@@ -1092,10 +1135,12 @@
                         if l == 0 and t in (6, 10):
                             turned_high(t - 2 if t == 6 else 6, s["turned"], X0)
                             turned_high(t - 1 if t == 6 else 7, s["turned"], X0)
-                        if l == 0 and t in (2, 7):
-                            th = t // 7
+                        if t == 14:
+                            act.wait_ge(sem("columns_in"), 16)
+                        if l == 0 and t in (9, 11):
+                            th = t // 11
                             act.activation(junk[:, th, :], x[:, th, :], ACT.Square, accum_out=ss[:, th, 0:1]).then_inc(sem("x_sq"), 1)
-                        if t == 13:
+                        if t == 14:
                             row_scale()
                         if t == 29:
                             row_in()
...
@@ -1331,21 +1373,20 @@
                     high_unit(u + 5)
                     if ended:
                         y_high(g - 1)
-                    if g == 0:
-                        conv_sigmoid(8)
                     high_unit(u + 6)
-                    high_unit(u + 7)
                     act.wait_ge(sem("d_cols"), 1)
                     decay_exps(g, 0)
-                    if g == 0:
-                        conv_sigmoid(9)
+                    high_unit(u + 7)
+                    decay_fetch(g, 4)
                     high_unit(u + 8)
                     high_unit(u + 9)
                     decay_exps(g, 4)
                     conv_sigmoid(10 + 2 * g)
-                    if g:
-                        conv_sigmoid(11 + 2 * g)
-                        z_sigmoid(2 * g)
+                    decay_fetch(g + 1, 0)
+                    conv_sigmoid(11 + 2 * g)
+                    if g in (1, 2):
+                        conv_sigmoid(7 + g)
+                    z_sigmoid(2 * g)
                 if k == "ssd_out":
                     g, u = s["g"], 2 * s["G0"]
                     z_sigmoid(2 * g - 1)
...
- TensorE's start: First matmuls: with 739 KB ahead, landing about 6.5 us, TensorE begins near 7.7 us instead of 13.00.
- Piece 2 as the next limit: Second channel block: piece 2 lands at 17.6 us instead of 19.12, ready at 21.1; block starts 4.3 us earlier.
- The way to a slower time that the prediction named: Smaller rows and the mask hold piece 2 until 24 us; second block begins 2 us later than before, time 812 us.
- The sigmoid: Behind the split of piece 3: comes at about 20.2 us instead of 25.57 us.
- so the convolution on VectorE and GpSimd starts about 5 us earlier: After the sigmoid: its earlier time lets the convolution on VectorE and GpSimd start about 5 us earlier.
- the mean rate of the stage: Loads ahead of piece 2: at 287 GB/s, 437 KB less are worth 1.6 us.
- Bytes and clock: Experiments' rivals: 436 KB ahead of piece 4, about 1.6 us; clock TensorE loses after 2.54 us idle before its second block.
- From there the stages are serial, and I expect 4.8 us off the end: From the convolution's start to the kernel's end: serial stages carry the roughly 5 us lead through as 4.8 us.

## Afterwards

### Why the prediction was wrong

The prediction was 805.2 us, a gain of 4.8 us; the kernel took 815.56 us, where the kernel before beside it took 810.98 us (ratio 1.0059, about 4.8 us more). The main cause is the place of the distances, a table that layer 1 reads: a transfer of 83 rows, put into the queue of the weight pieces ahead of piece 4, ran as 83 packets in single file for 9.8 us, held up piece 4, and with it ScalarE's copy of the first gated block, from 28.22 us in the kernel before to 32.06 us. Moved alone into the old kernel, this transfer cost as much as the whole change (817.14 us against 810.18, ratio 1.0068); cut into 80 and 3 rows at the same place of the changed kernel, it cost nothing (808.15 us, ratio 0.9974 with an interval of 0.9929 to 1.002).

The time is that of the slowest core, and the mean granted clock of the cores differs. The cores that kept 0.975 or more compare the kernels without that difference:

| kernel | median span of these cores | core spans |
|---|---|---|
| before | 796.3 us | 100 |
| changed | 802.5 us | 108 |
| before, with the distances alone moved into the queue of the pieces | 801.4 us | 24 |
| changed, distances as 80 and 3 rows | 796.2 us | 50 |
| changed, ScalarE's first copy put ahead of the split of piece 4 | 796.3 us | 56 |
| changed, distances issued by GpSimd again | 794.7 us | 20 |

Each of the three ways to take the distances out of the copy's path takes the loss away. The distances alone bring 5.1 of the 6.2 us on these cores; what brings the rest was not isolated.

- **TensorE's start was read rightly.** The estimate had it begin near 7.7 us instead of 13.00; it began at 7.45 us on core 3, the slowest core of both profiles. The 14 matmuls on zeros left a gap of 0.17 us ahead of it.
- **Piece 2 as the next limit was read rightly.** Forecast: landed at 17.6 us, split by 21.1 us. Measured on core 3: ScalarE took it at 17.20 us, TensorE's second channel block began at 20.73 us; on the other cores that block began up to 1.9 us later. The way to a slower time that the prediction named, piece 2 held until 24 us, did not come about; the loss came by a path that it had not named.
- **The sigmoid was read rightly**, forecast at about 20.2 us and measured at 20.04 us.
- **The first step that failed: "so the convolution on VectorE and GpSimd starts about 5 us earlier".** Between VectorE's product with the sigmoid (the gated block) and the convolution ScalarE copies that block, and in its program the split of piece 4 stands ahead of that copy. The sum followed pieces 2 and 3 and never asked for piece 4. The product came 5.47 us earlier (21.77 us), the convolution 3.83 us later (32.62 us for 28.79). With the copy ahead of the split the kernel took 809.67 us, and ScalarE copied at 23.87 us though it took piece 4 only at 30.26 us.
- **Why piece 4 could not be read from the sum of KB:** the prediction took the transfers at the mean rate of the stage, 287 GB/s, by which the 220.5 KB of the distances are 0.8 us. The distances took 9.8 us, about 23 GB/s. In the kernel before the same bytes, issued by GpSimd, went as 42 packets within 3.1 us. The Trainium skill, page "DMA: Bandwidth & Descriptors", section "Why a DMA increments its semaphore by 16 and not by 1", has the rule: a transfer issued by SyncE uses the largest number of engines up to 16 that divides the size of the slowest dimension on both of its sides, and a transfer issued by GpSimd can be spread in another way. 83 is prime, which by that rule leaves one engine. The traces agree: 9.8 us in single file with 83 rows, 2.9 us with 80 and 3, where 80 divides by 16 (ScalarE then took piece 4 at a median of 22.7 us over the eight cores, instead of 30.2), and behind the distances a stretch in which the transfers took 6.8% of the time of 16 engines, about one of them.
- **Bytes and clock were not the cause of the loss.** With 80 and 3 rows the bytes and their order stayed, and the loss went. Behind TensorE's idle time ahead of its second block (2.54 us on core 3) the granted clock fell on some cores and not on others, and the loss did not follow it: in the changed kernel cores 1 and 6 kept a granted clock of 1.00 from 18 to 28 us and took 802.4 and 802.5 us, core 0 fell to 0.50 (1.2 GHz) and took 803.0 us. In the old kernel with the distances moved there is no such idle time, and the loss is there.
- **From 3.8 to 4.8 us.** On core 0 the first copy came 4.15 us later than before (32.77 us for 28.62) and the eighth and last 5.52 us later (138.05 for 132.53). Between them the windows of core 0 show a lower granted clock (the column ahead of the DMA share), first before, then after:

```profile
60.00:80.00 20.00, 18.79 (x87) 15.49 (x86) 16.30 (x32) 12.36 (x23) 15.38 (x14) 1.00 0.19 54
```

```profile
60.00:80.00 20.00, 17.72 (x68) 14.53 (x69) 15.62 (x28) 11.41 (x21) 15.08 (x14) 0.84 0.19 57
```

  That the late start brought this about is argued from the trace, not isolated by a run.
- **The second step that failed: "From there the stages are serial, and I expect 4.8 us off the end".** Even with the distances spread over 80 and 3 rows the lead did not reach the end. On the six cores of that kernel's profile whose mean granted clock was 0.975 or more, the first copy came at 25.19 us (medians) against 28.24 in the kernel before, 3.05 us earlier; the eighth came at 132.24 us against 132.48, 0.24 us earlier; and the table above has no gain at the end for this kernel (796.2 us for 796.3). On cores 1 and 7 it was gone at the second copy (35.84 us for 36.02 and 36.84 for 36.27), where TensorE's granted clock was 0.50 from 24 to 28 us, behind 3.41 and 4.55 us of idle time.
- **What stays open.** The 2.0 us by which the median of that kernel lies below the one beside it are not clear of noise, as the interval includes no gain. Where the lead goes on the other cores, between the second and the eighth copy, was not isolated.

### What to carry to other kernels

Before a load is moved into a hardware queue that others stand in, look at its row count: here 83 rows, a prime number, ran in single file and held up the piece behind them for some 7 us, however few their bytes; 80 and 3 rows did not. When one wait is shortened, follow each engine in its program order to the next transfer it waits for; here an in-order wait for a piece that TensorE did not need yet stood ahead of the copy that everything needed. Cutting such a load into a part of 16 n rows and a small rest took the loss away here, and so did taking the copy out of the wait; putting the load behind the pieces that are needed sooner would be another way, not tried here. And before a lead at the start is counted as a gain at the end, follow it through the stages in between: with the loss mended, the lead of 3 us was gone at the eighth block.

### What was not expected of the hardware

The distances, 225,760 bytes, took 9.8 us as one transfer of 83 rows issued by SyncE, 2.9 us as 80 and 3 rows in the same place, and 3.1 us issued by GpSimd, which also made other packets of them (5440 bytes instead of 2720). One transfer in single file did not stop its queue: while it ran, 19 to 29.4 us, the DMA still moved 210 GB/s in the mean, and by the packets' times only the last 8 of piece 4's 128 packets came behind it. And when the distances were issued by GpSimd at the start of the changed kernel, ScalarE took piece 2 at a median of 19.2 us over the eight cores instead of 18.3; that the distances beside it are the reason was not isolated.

_Exercise description_
In the entries above, find the line holding "- **Why piece" and the line holding "- **Bytes and", then retype exactly those two lines and every line between them, and nothing else.

_Exercise response_
- **Why piece 4 could not be read from the sum of KB:** the prediction took the transfers at the mean rate of the stage, 287 GB/s, by which the 220.5 KB of the distances are 0.8 us. The distances took 9.8 us, about 23 GB/s. In the kernel before the same bytes, issued by GpSimd, went as 42 packets within 3.1 us. The Trainium skill, page "DMA: Bandwidth & Descriptors", section "Why a DMA increments its semaphore by 16 and not by 1", has the rule: a transfer issued by SyncE uses the largest number of engines up to 16 that divides the size of the slowest dimension on both of its sides, and a transfer issued by GpSimd can be spread in another way. 83 is prime, which by that rule leaves one engine. The traces agree: 9.8 us in single file with 83 rows, 2.9 us with 80 and 3, where 80 divides by 16 (ScalarE then took piece 4 at a median of 22.7 us over the eight cores, instead of 30.2), and behind the distances a stretch in which the transfers took 6.8% of the time of 16 engines, about one of them.
- **Bytes and clock were not the cause of the loss.** With 80 and 3 rows the bytes and their order stayed, and the loss went. Behind TensorE's idle time ahead of its second block (2.54 us on core 3) the granted clock fell on some cores and not on others, and the loss did not follow it: in the changed kernel cores 1 and 6 kept a granted clock of 1.00 from 18 to 28 us and took 802.4 and 802.5 us, core 0 fell to 0.50 (1.2 GHz) and took 803.0 us. In the old kernel with the distances moved there is no such idle time, and the loss is there.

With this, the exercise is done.